» **WHAT YOU WILL DO**
The result should be every line in the material below containing the string "ticks".
Content starts
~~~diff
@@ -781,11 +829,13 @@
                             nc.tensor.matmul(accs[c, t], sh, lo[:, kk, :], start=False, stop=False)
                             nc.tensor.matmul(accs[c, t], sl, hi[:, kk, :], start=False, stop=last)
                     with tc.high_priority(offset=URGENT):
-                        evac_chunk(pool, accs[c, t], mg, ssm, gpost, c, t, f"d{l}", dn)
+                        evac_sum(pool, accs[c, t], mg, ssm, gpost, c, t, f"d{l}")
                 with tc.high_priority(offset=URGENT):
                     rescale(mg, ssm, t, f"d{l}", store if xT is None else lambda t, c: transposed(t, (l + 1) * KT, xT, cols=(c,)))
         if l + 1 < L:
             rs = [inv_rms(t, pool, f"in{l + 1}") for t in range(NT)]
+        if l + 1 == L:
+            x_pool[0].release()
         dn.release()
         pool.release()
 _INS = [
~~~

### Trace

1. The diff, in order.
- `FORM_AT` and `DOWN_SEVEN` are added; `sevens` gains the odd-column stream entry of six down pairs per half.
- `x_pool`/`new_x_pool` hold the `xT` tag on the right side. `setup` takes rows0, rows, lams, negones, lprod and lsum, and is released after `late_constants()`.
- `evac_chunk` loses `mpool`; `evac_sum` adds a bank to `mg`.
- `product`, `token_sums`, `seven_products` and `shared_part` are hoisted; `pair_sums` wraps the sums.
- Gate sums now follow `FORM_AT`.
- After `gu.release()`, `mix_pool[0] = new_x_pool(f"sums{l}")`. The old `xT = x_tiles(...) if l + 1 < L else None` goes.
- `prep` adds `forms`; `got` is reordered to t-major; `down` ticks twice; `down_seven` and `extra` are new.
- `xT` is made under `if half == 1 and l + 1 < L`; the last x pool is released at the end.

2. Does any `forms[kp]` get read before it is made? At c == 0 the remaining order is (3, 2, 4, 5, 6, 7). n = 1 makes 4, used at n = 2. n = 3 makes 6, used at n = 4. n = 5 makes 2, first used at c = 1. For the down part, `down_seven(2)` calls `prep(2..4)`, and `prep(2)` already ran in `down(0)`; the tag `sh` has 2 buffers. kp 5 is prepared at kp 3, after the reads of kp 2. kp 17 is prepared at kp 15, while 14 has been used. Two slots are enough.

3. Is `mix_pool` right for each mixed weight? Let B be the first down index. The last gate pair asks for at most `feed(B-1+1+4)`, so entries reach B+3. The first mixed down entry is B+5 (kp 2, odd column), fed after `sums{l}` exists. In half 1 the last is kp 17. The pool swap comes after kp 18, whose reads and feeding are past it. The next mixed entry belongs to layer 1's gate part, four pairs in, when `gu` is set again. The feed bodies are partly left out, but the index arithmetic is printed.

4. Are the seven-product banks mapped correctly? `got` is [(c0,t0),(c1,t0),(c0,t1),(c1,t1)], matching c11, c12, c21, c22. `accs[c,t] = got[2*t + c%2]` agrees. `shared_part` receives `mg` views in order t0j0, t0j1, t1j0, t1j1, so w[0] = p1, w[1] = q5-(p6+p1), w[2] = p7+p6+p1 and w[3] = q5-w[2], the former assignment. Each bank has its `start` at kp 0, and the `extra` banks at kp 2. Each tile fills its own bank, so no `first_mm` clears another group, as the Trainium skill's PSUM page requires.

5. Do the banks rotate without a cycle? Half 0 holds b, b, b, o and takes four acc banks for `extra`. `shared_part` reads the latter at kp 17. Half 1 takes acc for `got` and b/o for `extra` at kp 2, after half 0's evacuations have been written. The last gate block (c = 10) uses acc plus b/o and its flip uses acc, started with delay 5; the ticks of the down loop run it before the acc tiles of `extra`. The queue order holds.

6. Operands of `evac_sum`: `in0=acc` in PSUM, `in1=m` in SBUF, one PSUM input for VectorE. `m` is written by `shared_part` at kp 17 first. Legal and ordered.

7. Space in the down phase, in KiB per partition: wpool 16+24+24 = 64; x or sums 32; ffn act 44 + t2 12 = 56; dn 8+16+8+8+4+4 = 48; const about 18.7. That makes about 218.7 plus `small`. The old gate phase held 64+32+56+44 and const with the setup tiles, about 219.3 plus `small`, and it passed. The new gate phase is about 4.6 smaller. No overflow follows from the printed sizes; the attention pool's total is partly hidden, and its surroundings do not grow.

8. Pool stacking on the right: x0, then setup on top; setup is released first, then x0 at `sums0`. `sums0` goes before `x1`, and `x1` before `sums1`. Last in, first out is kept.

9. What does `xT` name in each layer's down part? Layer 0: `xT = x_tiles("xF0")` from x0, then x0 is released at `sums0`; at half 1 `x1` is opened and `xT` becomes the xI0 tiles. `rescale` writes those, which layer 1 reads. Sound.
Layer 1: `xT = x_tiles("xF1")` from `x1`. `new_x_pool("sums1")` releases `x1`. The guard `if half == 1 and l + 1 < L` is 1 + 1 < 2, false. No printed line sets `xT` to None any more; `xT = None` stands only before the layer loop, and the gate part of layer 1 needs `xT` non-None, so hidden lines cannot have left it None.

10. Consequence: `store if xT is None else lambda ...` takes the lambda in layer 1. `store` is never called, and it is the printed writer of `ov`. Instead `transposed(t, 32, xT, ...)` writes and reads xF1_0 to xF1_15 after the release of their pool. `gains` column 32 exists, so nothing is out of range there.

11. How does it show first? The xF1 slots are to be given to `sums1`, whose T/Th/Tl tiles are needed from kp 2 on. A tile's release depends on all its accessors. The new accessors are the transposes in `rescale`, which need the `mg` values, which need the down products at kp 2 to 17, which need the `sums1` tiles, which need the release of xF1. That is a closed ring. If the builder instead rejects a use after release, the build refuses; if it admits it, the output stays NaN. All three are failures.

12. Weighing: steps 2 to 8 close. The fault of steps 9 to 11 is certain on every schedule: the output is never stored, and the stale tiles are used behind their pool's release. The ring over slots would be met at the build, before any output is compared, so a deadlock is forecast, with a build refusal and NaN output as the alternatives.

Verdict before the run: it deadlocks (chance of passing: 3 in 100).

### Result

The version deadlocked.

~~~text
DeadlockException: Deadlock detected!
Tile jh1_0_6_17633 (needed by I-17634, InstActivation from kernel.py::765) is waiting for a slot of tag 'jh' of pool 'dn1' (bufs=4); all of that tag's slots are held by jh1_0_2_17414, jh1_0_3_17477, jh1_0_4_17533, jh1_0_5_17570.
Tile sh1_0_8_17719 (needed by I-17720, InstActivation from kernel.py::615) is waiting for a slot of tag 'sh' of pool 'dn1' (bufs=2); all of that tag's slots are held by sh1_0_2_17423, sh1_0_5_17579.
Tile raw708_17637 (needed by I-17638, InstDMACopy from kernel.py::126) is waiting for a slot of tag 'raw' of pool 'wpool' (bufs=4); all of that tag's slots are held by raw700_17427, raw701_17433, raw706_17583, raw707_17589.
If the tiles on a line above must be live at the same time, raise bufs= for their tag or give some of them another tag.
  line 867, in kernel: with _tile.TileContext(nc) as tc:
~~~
Content ends
» **EXERCISE ANSWER**
- `prep` adds `forms`; `got` is reordered to t-major; `down` ticks twice; `down_seven` and `extra` are new.
5. Do the banks rotate without a cycle? Half 0 holds b, b, b, o and takes four acc banks for `extra`. `shared_part` reads the latter at kp 17. Half 1 takes acc for `got` and b/o for `extra` at kp 2, after half 0's evacuations have been written. The last gate block (c = 10) uses acc plus b/o and its flip uses acc, started with delay 5; the ticks of the down loop run it before the acc tiles of `extra`. The queue order holds.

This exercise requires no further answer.